Exercise goal
Where in the data does the word "writers" appear? Find those lines and copy them.

[Stored items]
-------------------------
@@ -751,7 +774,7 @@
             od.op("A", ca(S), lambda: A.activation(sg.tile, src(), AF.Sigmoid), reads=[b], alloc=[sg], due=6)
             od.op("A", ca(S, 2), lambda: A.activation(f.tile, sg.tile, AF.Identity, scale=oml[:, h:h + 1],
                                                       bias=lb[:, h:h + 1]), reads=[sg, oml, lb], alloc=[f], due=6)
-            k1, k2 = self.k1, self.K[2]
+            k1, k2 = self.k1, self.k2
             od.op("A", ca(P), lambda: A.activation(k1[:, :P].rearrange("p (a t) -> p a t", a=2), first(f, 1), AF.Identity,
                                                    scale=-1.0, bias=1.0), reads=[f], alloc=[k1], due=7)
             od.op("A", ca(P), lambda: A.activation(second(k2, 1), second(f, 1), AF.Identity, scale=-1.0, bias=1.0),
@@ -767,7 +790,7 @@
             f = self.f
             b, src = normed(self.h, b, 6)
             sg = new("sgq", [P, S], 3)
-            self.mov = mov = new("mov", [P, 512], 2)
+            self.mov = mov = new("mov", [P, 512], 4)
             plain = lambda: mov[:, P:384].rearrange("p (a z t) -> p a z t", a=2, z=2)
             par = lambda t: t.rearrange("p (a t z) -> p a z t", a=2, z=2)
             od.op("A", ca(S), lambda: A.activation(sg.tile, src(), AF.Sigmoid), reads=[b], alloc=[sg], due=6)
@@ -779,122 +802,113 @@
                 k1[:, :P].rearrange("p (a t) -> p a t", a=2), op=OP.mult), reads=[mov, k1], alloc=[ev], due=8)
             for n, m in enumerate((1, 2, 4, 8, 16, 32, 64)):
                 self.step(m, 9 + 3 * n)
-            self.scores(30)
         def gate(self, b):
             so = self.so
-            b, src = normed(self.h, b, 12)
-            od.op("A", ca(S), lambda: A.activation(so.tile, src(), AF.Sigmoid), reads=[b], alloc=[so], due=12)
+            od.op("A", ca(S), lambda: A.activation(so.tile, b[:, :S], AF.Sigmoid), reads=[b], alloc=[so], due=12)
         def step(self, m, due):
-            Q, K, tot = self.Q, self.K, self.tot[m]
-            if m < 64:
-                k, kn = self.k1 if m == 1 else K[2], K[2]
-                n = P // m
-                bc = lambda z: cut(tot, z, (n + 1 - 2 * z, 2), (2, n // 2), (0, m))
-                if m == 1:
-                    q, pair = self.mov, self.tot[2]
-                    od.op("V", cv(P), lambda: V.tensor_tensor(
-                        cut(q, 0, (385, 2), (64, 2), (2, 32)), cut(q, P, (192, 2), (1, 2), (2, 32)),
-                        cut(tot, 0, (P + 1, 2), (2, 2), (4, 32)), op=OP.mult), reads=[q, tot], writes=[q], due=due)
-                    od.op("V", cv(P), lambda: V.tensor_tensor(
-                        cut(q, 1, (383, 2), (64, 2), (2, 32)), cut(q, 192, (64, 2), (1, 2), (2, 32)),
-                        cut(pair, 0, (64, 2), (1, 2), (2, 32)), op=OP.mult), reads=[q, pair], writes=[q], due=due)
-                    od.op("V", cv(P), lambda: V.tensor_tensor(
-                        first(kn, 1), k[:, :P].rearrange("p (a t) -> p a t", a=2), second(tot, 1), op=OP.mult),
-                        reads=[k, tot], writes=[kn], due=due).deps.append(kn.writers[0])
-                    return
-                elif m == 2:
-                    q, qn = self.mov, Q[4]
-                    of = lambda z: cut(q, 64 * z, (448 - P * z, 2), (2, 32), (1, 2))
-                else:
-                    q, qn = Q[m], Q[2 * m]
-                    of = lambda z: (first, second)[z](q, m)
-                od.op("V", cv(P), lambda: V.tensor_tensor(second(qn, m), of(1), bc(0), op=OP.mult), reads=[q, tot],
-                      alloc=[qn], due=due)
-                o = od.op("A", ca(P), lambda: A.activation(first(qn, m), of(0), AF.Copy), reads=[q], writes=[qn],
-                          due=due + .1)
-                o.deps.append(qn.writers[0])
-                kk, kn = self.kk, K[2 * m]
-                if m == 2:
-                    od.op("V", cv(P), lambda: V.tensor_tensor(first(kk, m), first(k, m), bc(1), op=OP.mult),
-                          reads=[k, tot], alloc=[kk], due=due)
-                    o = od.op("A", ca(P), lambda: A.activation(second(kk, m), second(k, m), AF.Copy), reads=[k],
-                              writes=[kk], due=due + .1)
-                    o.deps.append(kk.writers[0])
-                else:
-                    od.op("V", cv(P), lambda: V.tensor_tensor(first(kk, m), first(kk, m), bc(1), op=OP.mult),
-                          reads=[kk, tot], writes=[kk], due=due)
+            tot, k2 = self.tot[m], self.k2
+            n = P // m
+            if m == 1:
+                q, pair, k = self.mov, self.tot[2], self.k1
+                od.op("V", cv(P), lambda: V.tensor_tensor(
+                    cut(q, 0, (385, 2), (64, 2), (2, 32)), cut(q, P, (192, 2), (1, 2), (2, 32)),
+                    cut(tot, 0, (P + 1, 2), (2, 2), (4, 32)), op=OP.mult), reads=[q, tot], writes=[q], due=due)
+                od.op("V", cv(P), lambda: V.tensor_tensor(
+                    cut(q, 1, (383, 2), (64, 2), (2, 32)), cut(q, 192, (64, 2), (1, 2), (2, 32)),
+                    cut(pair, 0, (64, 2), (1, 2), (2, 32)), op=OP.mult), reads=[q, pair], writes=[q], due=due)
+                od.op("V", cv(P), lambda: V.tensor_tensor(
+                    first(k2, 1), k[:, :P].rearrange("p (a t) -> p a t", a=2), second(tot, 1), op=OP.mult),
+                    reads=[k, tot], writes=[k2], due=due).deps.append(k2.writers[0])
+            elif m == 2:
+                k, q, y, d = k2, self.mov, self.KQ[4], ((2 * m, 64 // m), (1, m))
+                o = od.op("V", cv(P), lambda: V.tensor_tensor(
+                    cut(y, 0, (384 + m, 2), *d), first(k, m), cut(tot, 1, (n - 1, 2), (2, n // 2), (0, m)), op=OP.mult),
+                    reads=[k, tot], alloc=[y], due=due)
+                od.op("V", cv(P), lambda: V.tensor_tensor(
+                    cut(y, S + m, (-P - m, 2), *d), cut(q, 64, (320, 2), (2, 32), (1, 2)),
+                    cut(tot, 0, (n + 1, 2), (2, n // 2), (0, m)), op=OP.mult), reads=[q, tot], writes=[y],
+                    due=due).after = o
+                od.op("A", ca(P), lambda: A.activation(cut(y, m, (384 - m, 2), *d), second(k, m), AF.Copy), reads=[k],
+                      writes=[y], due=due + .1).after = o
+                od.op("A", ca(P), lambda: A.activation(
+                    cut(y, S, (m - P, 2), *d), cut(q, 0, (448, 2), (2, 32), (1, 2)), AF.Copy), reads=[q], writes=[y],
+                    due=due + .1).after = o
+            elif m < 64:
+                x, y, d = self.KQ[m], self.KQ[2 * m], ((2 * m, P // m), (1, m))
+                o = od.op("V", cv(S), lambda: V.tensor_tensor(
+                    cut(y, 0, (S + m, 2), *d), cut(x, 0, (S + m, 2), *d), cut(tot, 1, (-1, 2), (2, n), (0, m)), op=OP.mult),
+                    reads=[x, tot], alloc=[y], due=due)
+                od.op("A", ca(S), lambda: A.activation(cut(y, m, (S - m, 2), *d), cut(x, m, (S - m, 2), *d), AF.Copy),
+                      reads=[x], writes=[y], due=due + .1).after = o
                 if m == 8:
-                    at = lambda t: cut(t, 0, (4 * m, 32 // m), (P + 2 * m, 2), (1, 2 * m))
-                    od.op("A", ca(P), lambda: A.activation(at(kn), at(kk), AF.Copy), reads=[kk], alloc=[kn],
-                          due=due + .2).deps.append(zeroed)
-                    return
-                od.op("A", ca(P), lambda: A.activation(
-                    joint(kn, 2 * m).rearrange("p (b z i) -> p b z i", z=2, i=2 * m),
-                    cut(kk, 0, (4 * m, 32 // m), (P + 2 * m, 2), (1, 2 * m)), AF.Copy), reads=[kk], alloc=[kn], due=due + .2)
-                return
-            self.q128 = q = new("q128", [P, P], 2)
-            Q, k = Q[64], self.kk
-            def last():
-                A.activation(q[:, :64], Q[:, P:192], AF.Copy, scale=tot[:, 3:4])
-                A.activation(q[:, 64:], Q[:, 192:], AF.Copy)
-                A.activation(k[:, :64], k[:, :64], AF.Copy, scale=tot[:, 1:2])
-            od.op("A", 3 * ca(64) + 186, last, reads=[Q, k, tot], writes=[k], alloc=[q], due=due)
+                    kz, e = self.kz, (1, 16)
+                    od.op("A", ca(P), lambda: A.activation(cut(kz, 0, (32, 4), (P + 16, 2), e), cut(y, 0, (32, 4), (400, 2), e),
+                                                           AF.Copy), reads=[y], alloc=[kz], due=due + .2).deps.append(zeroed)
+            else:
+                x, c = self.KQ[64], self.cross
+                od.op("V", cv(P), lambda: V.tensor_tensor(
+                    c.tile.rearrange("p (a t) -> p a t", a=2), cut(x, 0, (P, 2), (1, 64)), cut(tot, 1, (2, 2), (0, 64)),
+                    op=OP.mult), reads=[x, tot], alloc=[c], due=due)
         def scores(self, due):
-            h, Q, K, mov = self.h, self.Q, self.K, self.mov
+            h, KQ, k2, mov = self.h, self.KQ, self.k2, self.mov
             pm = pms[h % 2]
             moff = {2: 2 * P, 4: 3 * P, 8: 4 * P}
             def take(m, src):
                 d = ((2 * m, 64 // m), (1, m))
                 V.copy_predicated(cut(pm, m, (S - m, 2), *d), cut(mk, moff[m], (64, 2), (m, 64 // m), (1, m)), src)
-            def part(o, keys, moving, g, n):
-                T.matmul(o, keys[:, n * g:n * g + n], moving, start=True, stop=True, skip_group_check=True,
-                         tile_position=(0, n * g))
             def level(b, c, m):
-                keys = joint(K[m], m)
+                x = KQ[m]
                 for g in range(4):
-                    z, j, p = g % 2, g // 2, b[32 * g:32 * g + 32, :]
-------------------------
Task answer
-                        reads=[k, tot], writes=[kn], due=due).deps.append(kn.writers[0])
-                o.deps.append(qn.writers[0])
-                    o.deps.append(kk.writers[0])
+                    reads=[k, tot], writes=[k2], due=due).deps.append(k2.writers[0])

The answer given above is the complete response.